TASK DETAILS :: Print this span of the material below exactly: the line with "(PSUM B; wk", the line with "- The last collective", and every line between them, but nothing else.

SOURCE INFORMATION ::
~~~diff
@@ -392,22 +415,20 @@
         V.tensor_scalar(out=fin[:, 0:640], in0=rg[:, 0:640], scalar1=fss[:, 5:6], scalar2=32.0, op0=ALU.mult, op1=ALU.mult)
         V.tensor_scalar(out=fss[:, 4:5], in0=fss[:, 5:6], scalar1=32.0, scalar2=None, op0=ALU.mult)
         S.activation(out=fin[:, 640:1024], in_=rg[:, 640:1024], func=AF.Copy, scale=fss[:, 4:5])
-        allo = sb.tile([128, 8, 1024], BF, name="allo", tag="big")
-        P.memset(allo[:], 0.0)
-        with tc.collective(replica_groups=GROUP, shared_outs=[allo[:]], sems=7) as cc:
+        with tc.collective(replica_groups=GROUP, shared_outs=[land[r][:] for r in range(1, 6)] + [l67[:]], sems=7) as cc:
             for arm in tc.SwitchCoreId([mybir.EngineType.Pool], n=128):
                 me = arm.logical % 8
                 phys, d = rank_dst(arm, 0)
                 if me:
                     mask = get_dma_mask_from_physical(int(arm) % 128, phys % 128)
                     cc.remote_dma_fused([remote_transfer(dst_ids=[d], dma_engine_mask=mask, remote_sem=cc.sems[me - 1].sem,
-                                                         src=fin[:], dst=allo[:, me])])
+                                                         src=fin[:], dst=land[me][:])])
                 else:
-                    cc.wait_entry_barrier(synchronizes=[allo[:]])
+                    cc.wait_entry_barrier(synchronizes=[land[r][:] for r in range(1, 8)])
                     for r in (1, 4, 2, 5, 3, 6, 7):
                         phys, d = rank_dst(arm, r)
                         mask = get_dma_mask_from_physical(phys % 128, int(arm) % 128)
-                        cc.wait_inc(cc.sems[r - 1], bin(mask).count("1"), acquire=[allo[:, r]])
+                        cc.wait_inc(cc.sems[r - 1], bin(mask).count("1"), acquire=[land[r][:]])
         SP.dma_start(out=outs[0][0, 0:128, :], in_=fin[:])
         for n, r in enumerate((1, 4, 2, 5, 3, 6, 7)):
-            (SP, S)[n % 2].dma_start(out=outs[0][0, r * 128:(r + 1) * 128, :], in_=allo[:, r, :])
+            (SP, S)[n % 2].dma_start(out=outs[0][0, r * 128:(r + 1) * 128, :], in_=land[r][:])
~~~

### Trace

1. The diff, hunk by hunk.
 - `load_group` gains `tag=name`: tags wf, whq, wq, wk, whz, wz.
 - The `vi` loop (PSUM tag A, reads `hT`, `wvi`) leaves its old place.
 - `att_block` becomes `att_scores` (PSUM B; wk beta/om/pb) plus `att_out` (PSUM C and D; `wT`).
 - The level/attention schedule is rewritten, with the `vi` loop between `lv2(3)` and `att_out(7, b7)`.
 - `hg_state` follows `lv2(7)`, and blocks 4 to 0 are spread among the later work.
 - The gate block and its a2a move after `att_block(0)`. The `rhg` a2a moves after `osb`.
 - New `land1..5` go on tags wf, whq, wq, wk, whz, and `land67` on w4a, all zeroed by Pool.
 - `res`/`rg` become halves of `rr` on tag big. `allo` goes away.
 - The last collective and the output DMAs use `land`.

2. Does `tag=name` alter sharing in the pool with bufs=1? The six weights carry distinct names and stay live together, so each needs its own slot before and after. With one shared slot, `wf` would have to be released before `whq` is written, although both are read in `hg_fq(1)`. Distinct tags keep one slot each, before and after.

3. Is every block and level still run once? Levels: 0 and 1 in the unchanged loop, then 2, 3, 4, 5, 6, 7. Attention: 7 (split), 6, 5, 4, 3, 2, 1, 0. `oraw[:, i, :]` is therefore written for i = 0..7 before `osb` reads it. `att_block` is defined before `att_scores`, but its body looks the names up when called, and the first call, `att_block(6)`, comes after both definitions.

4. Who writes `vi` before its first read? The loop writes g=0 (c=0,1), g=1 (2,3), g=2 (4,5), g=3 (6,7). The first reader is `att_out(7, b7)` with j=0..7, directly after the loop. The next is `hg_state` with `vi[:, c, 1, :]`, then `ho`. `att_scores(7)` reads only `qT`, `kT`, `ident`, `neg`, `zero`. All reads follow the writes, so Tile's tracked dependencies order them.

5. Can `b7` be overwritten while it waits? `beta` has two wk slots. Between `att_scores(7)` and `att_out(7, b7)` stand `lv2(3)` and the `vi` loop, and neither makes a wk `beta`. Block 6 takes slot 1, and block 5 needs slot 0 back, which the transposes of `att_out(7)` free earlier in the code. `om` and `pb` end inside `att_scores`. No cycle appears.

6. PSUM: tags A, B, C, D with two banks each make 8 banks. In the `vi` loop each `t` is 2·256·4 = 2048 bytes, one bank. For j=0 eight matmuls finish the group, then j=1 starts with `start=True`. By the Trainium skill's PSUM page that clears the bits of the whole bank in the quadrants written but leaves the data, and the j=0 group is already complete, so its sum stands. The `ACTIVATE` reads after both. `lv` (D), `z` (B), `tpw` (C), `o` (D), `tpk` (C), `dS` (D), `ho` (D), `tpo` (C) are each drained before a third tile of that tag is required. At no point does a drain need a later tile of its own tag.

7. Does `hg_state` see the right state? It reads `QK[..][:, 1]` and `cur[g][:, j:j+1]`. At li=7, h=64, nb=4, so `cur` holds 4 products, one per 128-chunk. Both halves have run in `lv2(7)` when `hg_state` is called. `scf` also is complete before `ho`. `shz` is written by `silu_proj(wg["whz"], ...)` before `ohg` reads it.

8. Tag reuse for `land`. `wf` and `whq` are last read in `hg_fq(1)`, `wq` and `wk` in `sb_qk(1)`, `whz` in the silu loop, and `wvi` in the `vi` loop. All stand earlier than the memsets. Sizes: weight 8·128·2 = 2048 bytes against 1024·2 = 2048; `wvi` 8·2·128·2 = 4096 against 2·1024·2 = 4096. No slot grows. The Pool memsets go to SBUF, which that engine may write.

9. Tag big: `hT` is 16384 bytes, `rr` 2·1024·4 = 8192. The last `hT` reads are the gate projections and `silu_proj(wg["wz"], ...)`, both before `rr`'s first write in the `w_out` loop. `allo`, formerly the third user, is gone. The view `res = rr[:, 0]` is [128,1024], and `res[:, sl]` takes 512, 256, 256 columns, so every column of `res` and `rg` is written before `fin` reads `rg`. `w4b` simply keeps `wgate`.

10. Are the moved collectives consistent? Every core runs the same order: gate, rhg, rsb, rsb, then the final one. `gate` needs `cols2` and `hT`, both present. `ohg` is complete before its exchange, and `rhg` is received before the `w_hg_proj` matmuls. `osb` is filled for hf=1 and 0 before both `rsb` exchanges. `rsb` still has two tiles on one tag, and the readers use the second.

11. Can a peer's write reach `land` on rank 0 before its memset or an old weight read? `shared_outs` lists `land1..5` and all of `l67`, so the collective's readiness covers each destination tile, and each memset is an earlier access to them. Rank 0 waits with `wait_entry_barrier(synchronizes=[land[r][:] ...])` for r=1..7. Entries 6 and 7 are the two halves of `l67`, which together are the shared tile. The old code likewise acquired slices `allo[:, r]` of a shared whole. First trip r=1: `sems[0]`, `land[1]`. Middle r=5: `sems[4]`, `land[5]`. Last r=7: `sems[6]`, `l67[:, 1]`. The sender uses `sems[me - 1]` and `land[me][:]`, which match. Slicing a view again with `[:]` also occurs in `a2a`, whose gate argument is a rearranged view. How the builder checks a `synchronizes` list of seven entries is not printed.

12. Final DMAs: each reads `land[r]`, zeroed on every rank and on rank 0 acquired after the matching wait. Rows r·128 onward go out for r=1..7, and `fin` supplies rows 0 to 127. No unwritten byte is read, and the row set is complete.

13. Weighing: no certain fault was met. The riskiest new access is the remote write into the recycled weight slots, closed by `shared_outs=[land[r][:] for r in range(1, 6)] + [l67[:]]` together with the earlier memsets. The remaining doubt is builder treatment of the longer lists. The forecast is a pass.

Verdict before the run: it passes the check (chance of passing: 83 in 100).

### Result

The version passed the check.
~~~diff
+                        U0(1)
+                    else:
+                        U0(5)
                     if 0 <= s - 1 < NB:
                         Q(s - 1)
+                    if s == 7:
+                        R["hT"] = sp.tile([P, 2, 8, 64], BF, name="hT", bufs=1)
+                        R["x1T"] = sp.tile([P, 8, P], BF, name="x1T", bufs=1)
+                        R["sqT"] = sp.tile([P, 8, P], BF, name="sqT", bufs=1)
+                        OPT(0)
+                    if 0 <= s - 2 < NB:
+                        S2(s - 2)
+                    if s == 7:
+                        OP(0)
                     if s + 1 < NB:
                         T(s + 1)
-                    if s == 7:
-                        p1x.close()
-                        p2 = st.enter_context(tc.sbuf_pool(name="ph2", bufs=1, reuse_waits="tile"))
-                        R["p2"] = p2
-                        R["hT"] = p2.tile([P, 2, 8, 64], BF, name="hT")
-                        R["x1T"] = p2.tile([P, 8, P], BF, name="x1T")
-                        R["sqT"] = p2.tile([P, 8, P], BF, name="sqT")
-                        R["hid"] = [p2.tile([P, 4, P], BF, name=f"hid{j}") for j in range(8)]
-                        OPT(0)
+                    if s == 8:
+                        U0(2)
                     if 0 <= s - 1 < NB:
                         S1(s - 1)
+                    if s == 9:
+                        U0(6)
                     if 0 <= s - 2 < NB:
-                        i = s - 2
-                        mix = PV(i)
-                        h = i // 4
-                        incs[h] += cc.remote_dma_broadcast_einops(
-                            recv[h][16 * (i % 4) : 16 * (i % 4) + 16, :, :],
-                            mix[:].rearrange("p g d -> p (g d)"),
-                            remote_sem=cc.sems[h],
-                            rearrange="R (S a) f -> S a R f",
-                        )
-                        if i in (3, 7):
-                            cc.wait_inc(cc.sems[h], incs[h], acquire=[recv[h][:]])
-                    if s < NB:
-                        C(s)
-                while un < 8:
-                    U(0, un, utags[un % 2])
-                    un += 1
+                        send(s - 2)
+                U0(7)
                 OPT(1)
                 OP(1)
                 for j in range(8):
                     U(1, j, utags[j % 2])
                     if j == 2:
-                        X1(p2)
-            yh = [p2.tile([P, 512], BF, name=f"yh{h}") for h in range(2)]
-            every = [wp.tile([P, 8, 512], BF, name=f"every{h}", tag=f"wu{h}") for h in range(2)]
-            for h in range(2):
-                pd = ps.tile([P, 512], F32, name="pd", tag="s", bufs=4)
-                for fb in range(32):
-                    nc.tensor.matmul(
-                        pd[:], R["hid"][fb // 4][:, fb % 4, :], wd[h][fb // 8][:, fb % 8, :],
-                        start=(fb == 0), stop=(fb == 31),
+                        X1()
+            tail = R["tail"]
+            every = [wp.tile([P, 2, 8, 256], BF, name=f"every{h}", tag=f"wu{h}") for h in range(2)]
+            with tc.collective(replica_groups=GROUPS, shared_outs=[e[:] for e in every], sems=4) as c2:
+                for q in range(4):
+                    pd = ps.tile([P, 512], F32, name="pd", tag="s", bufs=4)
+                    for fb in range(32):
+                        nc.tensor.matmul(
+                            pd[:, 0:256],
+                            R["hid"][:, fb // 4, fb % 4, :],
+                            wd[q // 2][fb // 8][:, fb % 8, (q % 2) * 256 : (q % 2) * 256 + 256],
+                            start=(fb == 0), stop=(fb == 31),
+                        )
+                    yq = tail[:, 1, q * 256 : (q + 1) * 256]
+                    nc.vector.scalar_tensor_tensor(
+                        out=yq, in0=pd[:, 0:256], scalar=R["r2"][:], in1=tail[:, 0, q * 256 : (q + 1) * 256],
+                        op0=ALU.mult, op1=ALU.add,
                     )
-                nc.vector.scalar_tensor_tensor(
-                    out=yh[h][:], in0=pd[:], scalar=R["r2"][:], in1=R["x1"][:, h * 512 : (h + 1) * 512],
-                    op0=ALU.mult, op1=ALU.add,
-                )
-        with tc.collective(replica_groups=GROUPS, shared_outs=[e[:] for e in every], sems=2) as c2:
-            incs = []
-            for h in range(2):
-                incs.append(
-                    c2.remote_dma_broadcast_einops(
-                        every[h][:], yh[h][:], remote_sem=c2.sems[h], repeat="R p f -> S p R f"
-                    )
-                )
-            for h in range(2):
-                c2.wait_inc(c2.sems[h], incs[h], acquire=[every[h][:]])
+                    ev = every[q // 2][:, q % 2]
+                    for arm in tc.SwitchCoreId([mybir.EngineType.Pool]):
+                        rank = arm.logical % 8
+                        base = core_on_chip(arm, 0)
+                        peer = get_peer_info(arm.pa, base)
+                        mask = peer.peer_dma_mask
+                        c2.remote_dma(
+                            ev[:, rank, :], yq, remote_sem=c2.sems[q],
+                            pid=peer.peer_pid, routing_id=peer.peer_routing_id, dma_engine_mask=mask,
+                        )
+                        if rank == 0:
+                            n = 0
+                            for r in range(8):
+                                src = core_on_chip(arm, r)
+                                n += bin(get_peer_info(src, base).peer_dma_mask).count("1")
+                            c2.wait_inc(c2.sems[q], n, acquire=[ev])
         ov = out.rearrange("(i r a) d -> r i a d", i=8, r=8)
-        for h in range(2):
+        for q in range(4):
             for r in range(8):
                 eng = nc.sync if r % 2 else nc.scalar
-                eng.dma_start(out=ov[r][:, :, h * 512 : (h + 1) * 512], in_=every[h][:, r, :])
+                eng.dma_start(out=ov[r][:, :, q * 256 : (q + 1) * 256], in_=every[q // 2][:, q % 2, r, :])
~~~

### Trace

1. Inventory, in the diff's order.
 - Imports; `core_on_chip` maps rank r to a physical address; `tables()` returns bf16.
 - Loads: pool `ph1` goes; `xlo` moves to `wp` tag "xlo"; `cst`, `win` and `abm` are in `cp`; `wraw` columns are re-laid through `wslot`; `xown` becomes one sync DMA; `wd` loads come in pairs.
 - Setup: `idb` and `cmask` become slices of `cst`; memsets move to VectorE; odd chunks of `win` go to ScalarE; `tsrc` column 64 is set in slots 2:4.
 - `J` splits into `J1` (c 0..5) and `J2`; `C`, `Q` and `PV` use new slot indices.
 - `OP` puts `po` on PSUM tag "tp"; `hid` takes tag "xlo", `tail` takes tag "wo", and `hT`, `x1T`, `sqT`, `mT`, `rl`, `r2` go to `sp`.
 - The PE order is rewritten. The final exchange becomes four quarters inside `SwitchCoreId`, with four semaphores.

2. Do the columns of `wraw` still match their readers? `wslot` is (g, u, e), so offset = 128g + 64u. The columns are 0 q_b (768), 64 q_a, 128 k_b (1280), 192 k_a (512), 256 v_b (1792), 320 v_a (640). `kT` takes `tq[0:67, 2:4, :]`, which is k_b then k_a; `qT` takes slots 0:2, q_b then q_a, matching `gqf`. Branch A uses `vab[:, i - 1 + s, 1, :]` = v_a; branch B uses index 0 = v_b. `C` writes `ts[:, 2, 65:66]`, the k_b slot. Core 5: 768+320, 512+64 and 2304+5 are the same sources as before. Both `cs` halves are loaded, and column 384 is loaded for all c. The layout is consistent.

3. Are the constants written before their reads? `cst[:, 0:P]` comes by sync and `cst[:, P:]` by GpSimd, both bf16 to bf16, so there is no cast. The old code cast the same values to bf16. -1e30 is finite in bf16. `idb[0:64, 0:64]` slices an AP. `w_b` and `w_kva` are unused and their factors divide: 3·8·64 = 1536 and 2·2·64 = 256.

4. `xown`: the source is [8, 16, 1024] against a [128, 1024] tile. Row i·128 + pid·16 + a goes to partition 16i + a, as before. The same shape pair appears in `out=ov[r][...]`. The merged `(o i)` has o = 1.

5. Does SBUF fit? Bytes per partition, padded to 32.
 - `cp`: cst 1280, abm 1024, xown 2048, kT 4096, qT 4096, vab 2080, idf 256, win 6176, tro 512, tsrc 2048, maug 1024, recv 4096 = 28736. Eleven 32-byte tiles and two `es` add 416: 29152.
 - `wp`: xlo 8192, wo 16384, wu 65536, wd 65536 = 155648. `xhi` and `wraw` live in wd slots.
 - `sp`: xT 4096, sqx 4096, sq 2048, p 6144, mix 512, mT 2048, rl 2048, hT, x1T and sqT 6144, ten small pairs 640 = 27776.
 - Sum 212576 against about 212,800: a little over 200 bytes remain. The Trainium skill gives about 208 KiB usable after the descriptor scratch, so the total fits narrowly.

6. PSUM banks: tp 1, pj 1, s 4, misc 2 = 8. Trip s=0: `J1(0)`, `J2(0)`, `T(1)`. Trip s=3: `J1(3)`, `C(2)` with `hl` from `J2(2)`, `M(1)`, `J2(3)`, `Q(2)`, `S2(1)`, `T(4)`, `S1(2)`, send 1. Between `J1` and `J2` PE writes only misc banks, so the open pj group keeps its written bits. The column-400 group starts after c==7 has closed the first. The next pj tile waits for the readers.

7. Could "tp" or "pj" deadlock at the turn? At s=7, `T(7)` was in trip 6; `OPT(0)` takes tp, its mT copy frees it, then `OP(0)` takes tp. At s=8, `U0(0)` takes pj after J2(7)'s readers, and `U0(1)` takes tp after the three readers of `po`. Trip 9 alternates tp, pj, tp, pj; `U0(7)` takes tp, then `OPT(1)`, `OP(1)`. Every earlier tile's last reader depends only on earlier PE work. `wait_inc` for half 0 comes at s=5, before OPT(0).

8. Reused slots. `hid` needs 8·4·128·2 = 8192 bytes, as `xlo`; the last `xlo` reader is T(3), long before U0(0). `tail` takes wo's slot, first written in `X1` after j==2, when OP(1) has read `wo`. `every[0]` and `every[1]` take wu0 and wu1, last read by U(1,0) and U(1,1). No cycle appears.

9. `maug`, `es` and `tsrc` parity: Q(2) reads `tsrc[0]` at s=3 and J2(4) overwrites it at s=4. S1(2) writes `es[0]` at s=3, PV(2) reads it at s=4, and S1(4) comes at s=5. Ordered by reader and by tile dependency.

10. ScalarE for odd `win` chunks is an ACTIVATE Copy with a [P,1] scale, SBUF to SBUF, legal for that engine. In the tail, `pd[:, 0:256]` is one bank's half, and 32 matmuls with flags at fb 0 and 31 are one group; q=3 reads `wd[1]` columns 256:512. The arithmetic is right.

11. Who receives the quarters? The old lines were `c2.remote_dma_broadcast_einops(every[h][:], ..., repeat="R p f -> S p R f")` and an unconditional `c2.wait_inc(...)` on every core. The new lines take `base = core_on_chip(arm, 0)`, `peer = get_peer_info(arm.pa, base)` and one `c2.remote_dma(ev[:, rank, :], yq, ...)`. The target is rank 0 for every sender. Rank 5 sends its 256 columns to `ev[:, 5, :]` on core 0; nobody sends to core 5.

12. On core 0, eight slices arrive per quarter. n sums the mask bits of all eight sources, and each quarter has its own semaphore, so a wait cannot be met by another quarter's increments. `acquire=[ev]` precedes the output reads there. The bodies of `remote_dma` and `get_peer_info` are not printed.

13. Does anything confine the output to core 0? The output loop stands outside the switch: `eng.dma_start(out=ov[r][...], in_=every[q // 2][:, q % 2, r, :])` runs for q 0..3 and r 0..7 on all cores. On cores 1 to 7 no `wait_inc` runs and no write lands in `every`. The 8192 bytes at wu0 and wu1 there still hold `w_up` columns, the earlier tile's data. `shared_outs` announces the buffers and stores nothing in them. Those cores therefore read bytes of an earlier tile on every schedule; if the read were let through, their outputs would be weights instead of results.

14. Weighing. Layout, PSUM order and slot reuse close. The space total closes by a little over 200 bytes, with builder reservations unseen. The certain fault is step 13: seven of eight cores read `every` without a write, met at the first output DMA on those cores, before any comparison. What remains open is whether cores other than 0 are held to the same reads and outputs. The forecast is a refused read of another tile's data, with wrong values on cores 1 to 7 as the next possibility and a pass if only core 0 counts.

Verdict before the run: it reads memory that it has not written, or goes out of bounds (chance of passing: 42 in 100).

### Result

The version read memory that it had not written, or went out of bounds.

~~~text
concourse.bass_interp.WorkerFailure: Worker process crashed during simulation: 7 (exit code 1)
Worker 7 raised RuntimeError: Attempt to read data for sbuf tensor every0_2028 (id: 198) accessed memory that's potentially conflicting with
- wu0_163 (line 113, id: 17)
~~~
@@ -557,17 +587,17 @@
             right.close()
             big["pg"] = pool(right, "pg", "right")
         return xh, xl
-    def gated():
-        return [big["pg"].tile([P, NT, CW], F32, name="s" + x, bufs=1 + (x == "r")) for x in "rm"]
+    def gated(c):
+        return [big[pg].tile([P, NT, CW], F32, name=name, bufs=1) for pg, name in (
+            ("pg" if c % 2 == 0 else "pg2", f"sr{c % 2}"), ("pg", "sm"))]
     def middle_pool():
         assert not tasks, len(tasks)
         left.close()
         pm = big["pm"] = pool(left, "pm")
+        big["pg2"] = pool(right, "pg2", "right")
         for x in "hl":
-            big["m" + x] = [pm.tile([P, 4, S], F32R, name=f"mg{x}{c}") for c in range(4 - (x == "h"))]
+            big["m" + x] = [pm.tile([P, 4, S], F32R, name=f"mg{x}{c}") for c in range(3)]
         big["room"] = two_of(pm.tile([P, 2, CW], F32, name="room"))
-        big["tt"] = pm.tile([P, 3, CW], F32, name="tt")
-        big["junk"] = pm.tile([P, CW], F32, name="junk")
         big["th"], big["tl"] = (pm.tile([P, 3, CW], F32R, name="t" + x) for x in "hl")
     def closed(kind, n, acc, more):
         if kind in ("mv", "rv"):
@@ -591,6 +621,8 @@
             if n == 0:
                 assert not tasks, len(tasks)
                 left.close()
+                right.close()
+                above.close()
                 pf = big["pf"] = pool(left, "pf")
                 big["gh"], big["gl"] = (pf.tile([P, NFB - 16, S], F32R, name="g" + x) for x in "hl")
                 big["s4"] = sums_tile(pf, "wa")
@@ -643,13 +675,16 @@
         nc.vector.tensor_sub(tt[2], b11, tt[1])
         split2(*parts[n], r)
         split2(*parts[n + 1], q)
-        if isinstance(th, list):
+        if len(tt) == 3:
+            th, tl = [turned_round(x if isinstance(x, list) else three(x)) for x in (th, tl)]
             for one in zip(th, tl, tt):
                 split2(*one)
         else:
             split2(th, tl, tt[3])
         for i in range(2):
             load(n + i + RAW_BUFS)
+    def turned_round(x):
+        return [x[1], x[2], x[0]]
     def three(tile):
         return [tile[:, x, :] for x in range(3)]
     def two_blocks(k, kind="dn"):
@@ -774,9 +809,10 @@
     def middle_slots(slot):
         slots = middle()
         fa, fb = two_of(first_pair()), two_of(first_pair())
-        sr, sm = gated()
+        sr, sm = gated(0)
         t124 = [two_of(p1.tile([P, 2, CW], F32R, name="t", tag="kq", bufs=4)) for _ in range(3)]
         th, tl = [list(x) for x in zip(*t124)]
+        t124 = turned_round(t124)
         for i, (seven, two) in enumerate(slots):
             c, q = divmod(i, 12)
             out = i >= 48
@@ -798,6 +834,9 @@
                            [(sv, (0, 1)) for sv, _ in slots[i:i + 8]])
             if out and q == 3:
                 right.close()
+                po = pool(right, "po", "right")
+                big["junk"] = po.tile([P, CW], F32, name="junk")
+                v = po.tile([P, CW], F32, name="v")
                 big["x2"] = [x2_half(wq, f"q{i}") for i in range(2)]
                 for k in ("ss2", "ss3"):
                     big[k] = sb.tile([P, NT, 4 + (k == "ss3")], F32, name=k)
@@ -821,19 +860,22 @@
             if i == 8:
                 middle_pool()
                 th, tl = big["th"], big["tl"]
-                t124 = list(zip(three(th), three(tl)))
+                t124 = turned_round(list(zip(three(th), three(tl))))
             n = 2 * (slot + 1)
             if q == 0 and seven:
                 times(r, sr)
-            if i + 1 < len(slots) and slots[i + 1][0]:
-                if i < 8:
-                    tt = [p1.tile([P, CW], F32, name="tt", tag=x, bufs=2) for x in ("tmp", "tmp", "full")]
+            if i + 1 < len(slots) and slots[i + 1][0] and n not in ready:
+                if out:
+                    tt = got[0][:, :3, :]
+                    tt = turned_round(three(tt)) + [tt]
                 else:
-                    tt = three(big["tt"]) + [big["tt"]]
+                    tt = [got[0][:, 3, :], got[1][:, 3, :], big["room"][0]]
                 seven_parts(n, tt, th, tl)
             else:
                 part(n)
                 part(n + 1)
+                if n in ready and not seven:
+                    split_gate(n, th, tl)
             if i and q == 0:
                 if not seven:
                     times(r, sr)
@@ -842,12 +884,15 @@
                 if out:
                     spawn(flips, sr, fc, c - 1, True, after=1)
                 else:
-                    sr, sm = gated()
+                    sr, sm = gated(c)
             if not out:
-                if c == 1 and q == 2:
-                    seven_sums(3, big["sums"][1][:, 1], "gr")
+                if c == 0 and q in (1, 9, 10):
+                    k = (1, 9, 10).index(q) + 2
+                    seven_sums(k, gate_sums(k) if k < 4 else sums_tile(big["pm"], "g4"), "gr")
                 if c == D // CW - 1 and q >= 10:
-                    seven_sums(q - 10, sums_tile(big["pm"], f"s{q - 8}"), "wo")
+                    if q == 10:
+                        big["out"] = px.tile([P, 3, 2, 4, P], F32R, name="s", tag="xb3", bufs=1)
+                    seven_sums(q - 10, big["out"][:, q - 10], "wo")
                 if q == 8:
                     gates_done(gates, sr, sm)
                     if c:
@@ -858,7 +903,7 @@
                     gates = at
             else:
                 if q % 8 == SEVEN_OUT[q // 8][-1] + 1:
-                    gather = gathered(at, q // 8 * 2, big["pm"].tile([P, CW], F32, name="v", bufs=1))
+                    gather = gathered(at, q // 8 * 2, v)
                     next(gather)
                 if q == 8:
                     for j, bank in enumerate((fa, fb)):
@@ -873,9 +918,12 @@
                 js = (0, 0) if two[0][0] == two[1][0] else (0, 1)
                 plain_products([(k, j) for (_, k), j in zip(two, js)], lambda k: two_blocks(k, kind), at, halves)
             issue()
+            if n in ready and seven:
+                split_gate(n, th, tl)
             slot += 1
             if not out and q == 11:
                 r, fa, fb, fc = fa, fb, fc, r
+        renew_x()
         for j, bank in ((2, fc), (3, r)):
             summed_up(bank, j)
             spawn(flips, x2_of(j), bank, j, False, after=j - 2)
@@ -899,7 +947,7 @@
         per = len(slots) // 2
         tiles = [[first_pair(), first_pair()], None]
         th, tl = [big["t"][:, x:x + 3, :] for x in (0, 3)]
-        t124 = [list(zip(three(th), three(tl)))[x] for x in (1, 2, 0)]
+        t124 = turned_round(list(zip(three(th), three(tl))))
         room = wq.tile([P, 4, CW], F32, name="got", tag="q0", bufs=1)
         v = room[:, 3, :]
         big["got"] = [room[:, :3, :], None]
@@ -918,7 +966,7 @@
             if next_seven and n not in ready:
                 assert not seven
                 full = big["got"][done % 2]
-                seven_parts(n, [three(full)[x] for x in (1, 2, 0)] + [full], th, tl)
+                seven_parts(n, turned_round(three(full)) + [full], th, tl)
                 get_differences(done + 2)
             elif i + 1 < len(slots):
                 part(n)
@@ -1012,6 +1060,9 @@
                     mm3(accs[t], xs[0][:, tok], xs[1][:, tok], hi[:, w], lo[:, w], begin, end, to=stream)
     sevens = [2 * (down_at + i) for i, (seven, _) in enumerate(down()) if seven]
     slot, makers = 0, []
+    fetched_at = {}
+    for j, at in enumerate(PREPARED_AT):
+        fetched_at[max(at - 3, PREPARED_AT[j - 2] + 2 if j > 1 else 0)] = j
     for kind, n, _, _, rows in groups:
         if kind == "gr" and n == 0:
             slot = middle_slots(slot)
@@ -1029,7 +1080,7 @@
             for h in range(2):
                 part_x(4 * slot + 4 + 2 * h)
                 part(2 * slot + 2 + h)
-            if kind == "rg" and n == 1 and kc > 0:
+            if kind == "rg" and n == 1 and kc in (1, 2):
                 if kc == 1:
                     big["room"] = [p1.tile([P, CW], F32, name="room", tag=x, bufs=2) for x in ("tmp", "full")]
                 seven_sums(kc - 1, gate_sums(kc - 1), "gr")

ANSWER SECTION ::
 - `att_block` becomes `att_scores` (PSUM B; wk beta/om/pb) plus `att_out` (PSUM C and D; `wT`).
 - The level/attention schedule is rewritten, with the `vi` loop between `lv2(3)` and `att_out(7, b7)`.
 - `hg_state` follows `lv2(7)`, and blocks 4 to 0 are spread among the later work.
 - The gate block and its a2a move after `att_block(0)`. The `rhg` a2a moves after `osb`.
 - New `land1..5` go on tags wf, whq, wq, wk, whz, and `land67` on w4a, all zeroed by Pool.
 - `res`/`rg` become halves of `rr` on tag big. `allo` goes away.
 - The last collective and the output DMAs use `land`.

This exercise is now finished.